**** Provided records

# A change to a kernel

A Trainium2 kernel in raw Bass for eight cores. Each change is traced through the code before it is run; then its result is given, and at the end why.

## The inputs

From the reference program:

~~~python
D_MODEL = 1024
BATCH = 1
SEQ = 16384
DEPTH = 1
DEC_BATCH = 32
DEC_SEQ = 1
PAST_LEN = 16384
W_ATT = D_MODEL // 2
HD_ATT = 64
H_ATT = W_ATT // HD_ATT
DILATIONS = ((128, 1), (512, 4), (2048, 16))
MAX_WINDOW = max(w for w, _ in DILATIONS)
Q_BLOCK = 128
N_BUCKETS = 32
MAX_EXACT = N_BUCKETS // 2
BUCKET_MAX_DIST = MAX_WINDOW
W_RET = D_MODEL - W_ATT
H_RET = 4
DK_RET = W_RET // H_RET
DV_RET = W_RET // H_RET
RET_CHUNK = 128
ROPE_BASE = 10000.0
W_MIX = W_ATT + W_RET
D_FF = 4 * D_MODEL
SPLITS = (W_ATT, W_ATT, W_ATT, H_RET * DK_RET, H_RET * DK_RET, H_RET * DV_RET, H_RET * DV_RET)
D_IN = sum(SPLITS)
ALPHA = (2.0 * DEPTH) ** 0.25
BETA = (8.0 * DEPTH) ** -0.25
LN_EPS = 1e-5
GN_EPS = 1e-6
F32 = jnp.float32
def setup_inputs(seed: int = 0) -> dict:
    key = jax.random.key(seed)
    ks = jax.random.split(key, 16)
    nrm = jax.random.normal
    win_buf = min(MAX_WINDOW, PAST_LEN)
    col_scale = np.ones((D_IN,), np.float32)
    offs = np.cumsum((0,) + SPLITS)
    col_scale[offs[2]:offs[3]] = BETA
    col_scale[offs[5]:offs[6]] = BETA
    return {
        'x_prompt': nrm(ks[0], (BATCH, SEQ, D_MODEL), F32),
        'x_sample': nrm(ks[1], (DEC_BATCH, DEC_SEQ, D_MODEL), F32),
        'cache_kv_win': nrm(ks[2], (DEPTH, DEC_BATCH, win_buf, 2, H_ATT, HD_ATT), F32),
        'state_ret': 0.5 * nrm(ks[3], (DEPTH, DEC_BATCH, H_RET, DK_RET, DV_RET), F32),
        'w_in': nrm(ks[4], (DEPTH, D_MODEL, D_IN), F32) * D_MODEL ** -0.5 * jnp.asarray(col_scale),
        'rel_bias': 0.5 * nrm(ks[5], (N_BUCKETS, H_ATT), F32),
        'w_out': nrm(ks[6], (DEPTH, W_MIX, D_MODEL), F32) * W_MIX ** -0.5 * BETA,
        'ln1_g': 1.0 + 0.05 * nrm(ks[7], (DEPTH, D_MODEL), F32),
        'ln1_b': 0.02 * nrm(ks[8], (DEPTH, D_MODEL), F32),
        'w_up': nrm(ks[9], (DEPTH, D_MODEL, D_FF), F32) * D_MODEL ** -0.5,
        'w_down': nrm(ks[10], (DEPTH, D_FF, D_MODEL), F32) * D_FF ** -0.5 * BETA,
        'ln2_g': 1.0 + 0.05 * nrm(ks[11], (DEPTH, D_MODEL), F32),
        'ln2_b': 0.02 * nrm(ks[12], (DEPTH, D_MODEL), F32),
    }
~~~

********

--- Exercise objective ---
Could you repeat every record above exactly as it is written?

--- Output for this task ---
# A change to a kernel

A Trainium2 kernel in raw Bass for eight cores. Each change is traced through the code before it is run; then its result is given, and at the end why.

## The inputs

From the reference program:

~~~python
D_MODEL = 1024
BATCH = 1
SEQ = 16384
DEPTH = 1
DEC_BATCH = 32
DEC_SEQ = 1
PAST_LEN = 16384
W_ATT = D_MODEL // 2
HD_ATT = 64
H_ATT = W_ATT // HD_ATT
DILATIONS = ((128, 1), (512, 4), (2048, 16))
MAX_WINDOW = max(w for w, _ in DILATIONS)
Q_BLOCK = 128
N_BUCKETS = 32
MAX_EXACT = N_BUCKETS // 2
BUCKET_MAX_DIST = MAX_WINDOW
W_RET = D_MODEL - W_ATT
H_RET = 4
DK_RET = W_RET // H_RET
DV_RET = W_RET // H_RET
RET_CHUNK = 128
ROPE_BASE = 10000.0
W_MIX = W_ATT + W_RET
D_FF = 4 * D_MODEL
SPLITS = (W_ATT, W_ATT, W_ATT, H_RET * DK_RET, H_RET * DK_RET, H_RET * DV_RET, H_RET * DV_RET)
D_IN = sum(SPLITS)
ALPHA = (2.0 * DEPTH) ** 0.25
BETA = (8.0 * DEPTH) ** -0.25
LN_EPS = 1e-5
GN_EPS = 1e-6
F32 = jnp.float32
def setup_inputs(seed: int = 0) -> dict:
    key = jax.random.key(seed)
    ks = jax.random.split(key, 16)
    nrm = jax.random.normal
    win_buf = min(MAX_WINDOW, PAST_LEN)
    col_scale = np.ones((D_IN,), np.float32)
    offs = np.cumsum((0,) + SPLITS)
    col_scale[offs[2]:offs[3]] = BETA
    col_scale[offs[5]:offs[6]] = BETA
    return {
        'x_prompt': nrm(ks[0], (BATCH, SEQ, D_MODEL), F32),
        'x_sample': nrm(ks[1], (DEC_BATCH, DEC_SEQ, D_MODEL), F32),
        'cache_kv_win': nrm(ks[2], (DEPTH, DEC_BATCH, win_buf, 2, H_ATT, HD_ATT), F32),
        'state_ret': 0.5 * nrm(ks[3], (DEPTH, DEC_BATCH, H_RET, DK_RET, DV_RET), F32),
        'w_in': nrm(ks[4], (DEPTH, D_MODEL, D_IN), F32) * D_MODEL ** -0.5 * jnp.asarray(col_scale),
        'rel_bias': 0.5 * nrm(ks[5], (N_BUCKETS, H_ATT), F32),
        'w_out': nrm(ks[6], (DEPTH, W_MIX, D_MODEL), F32) * W_MIX ** -0.5 * BETA,
        'ln1_g': 1.0 + 0.05 * nrm(ks[7], (DEPTH, D_MODEL), F32),
        'ln1_b': 0.02 * nrm(ks[8], (DEPTH, D_MODEL), F32),
        'w_up': nrm(ks[9], (DEPTH, D_MODEL, D_FF), F32) * D_MODEL ** -0.5,
        'w_down': nrm(ks[10], (DEPTH, D_FF, D_MODEL), F32) * D_FF ** -0.5 * BETA,
        'ln2_g': 1.0 + 0.05 * nrm(ks[11], (DEPTH, D_MODEL), F32),
        'ln2_b': 0.02 * nrm(ks[12], (DEPTH, D_MODEL), F32),
    }
~~~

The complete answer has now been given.